Problem statement: Every record must be reproduced exactly. Leave none out.

═══ Record set

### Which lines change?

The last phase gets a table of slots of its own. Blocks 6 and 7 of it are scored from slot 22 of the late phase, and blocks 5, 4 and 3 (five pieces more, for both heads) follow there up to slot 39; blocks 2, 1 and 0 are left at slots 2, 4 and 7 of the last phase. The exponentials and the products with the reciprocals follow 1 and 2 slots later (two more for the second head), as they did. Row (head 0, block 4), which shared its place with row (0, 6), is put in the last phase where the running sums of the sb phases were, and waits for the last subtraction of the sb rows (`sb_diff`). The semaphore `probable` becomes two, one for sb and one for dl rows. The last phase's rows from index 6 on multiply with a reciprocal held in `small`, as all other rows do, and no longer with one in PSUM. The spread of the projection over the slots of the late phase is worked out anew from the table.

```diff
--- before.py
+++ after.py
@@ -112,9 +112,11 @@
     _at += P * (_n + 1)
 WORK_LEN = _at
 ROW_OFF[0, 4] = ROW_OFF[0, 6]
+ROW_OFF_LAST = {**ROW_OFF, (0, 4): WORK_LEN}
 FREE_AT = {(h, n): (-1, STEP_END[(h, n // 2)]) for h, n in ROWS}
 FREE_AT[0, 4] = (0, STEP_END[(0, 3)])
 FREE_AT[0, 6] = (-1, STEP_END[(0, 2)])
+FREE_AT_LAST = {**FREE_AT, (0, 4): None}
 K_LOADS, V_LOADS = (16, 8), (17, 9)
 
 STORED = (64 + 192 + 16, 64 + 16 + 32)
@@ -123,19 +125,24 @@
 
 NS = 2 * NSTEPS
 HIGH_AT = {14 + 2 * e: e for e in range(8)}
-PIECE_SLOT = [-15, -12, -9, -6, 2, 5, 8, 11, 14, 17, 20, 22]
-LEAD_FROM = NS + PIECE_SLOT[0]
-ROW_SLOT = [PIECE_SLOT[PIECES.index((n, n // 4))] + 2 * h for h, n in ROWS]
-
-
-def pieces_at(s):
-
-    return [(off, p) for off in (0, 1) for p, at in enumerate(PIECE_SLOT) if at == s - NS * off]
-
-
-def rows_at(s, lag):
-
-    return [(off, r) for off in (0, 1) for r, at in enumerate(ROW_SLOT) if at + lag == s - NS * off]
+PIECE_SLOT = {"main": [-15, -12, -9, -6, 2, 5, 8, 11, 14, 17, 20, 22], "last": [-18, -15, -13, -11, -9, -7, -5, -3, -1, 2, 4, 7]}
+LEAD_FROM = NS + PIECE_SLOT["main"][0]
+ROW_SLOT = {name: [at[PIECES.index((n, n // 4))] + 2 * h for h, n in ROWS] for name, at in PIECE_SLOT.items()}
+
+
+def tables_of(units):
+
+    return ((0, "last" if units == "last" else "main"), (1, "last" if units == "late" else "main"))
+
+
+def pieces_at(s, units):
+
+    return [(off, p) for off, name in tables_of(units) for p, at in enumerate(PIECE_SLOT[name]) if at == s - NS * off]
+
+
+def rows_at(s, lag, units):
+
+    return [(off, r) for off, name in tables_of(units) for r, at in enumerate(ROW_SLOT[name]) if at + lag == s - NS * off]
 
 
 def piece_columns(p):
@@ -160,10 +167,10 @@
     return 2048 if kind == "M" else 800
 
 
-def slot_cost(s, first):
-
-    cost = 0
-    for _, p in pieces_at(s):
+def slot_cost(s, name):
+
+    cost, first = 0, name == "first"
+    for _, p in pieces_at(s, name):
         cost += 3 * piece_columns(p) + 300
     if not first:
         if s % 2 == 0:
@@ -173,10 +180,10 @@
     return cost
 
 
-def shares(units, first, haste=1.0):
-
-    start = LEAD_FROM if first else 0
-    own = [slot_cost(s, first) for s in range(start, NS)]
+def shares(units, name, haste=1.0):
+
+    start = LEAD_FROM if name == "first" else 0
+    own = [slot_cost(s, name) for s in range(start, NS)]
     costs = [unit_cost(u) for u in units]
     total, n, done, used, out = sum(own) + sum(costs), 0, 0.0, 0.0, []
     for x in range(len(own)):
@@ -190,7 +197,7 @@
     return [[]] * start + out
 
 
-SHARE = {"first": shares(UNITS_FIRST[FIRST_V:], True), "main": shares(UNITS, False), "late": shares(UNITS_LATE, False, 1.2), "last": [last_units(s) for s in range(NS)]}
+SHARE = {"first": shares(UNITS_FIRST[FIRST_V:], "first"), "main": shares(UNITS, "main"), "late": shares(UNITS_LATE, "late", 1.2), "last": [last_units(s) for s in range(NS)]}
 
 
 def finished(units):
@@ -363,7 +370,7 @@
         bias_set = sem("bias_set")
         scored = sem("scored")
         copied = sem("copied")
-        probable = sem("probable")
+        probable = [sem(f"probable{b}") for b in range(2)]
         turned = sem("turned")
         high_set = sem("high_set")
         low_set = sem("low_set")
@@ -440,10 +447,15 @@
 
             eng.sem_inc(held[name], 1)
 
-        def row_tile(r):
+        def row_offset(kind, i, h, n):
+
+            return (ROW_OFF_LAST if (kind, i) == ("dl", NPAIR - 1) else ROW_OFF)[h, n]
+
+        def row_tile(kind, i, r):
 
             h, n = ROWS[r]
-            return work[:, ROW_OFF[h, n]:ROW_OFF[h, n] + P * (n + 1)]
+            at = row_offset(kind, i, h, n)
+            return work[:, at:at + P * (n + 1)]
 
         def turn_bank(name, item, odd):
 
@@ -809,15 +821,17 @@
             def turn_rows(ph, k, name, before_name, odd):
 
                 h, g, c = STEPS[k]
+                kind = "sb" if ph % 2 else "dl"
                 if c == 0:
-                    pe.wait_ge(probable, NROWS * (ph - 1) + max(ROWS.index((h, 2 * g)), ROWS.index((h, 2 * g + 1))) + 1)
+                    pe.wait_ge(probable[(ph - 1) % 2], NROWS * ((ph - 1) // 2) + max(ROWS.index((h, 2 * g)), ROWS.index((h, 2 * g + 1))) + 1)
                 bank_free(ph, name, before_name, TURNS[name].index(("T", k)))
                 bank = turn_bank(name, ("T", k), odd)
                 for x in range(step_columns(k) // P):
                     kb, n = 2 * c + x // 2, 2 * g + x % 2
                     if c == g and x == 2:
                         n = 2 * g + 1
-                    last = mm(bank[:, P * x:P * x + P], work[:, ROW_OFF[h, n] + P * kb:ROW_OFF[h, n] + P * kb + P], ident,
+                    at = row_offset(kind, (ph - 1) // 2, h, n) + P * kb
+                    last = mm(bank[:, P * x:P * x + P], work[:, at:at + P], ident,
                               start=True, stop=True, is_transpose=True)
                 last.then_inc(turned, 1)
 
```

══════

Answer box:
### Which lines change?

The last phase gets a table of slots of its own. Blocks 6 and 7 of it are scored from slot 22 of the late phase, and blocks 5, 4 and 3 (five pieces more, for both heads) follow there up to slot 39; blocks 2, 1 and 0 are left at slots 2, 4 and 7 of the last phase. The exponentials and the products with the reciprocals follow 1 and 2 slots later (two more for the second head), as they did. Row (head 0, block 4), which shared its place with row (0, 6), is put in the last phase where the running sums of the sb phases were, and waits for the last subtraction of the sb rows (`sb_diff`). The semaphore `probable` becomes two, one for sb and one for dl rows. The last phase's rows from index 6 on multiply with a reciprocal held in `small`, as all other rows do, and no longer with one in PSUM. The spread of the projection over the slots of the late phase is worked out anew from the table.

```diff
--- before.py
+++ after.py
@@ -112,9 +112,11 @@
     _at += P * (_n + 1)
 WORK_LEN = _at
 ROW_OFF[0, 4] = ROW_OFF[0, 6]
+ROW_OFF_LAST = {**ROW_OFF, (0, 4): WORK_LEN}
 FREE_AT = {(h, n): (-1, STEP_END[(h, n // 2)]) for h, n in ROWS}
 FREE_AT[0, 4] = (0, STEP_END[(0, 3)])
 FREE_AT[0, 6] = (-1, STEP_END[(0, 2)])
+FREE_AT_LAST = {**FREE_AT, (0, 4): None}
 K_LOADS, V_LOADS = (16, 8), (17, 9)
 
 STORED = (64 + 192 + 16, 64 + 16 + 32)
@@ -123,19 +125,24 @@
 
 NS = 2 * NSTEPS
 HIGH_AT = {14 + 2 * e: e for e in range(8)}
-PIECE_SLOT = [-15, -12, -9, -6, 2, 5, 8, 11, 14, 17, 20, 22]
-LEAD_FROM = NS + PIECE_SLOT[0]
-ROW_SLOT = [PIECE_SLOT[PIECES.index((n, n // 4))] + 2 * h for h, n in ROWS]
-
-
-def pieces_at(s):
-
-    return [(off, p) for off in (0, 1) for p, at in enumerate(PIECE_SLOT) if at == s - NS * off]
-
-
-def rows_at(s, lag):
-
-    return [(off, r) for off in (0, 1) for r, at in enumerate(ROW_SLOT) if at + lag == s - NS * off]
+PIECE_SLOT = {"main": [-15, -12, -9, -6, 2, 5, 8, 11, 14, 17, 20, 22], "last": [-18, -15, -13, -11, -9, -7, -5, -3, -1, 2, 4, 7]}
+LEAD_FROM = NS + PIECE_SLOT["main"][0]
+ROW_SLOT = {name: [at[PIECES.index((n, n // 4))] + 2 * h for h, n in ROWS] for name, at in PIECE_SLOT.items()}
+
+
+def tables_of(units):
+
+    return ((0, "last" if units == "last" else "main"), (1, "last" if units == "late" else "main"))
+
+
+def pieces_at(s, units):
+
+    return [(off, p) for off, name in tables_of(units) for p, at in enumerate(PIECE_SLOT[name]) if at == s - NS * off]
+
+
+def rows_at(s, lag, units):
+
+    return [(off, r) for off, name in tables_of(units) for r, at in enumerate(ROW_SLOT[name]) if at + lag == s - NS * off]
 
 
 def piece_columns(p):
@@ -160,10 +167,10 @@
     return 2048 if kind == "M" else 800
 
 
-def slot_cost(s, first):
-
-    cost = 0
-    for _, p in pieces_at(s):
+def slot_cost(s, name):
+
+    cost, first = 0, name == "first"
+    for _, p in pieces_at(s, name):
         cost += 3 * piece_columns(p) + 300
     if not first:
         if s % 2 == 0:
@@ -173,10 +180,10 @@
     return cost
 
 
-def shares(units, first, haste=1.0):
-
-    start = LEAD_FROM if first else 0
-    own = [slot_cost(s, first) for s in range(start, NS)]
+def shares(units, name, haste=1.0):
+
+    start = LEAD_FROM if name == "first" else 0
+    own = [slot_cost(s, name) for s in range(start, NS)]
     costs = [unit_cost(u) for u in units]
     total, n, done, used, out = sum(own) + sum(costs), 0, 0.0, 0.0, []
     for x in range(len(own)):
@@ -190,7 +197,7 @@
     return [[]] * start + out
 
 
-SHARE = {"first": shares(UNITS_FIRST[FIRST_V:], True), "main": shares(UNITS, False), "late": shares(UNITS_LATE, False, 1.2), "last": [last_units(s) for s in range(NS)]}
+SHARE = {"first": shares(UNITS_FIRST[FIRST_V:], "first"), "main": shares(UNITS, "main"), "late": shares(UNITS_LATE, "late", 1.2), "last": [last_units(s) for s in range(NS)]}
 
 
 def finished(units):
@@ -363,7 +370,7 @@
         bias_set = sem("bias_set")
         scored = sem("scored")
         copied = sem("copied")
-        probable = sem("probable")
+        probable = [sem(f"probable{b}") for b in range(2)]
         turned = sem("turned")
         high_set = sem("high_set")
         low_set = sem("low_set")
@@ -440,10 +447,15 @@
 
             eng.sem_inc(held[name], 1)
 
-        def row_tile(r):
+        def row_offset(kind, i, h, n):
+
+            return (ROW_OFF_LAST if (kind, i) == ("dl", NPAIR - 1) else ROW_OFF)[h, n]
+
+        def row_tile(kind, i, r):
 
             h, n = ROWS[r]
-            return work[:, ROW_OFF[h, n]:ROW_OFF[h, n] + P * (n + 1)]
+            at = row_offset(kind, i, h, n)
+            return work[:, at:at + P * (n + 1)]
 
         def turn_bank(name, item, odd):
 
@@ -809,15 +821,17 @@
             def turn_rows(ph, k, name, before_name, odd):
 
                 h, g, c = STEPS[k]
+                kind = "sb" if ph % 2 else "dl"
                 if c == 0:
-                    pe.wait_ge(probable, NROWS * (ph - 1) + max(ROWS.index((h, 2 * g)), ROWS.index((h, 2 * g + 1))) + 1)
+                    pe.wait_ge(probable[(ph - 1) % 2], NROWS * ((ph - 1) // 2) + max(ROWS.index((h, 2 * g)), ROWS.index((h, 2 * g + 1))) + 1)
                 bank_free(ph, name, before_name, TURNS[name].index(("T", k)))
                 bank = turn_bank(name, ("T", k), odd)
                 for x in range(step_columns(k) // P):
                     kb, n = 2 * c + x // 2, 2 * g + x % 2
                     if c == g and x == 2:
                         n = 2 * g + 1
-                    last = mm(bank[:, P * x:P * x + P], work[:, ROW_OFF[h, n] + P * kb:ROW_OFF[h, n] + P * kb + P], ident,
+                    at = row_offset(kind, (ph - 1) // 2, h, n) + P * kb
+                    last = mm(bank[:, P * x:P * x + P], work[:, at:at + P], ident,
                               start=True, stop=True, is_transpose=True)
                 last.then_inc(turned, 1)
 
```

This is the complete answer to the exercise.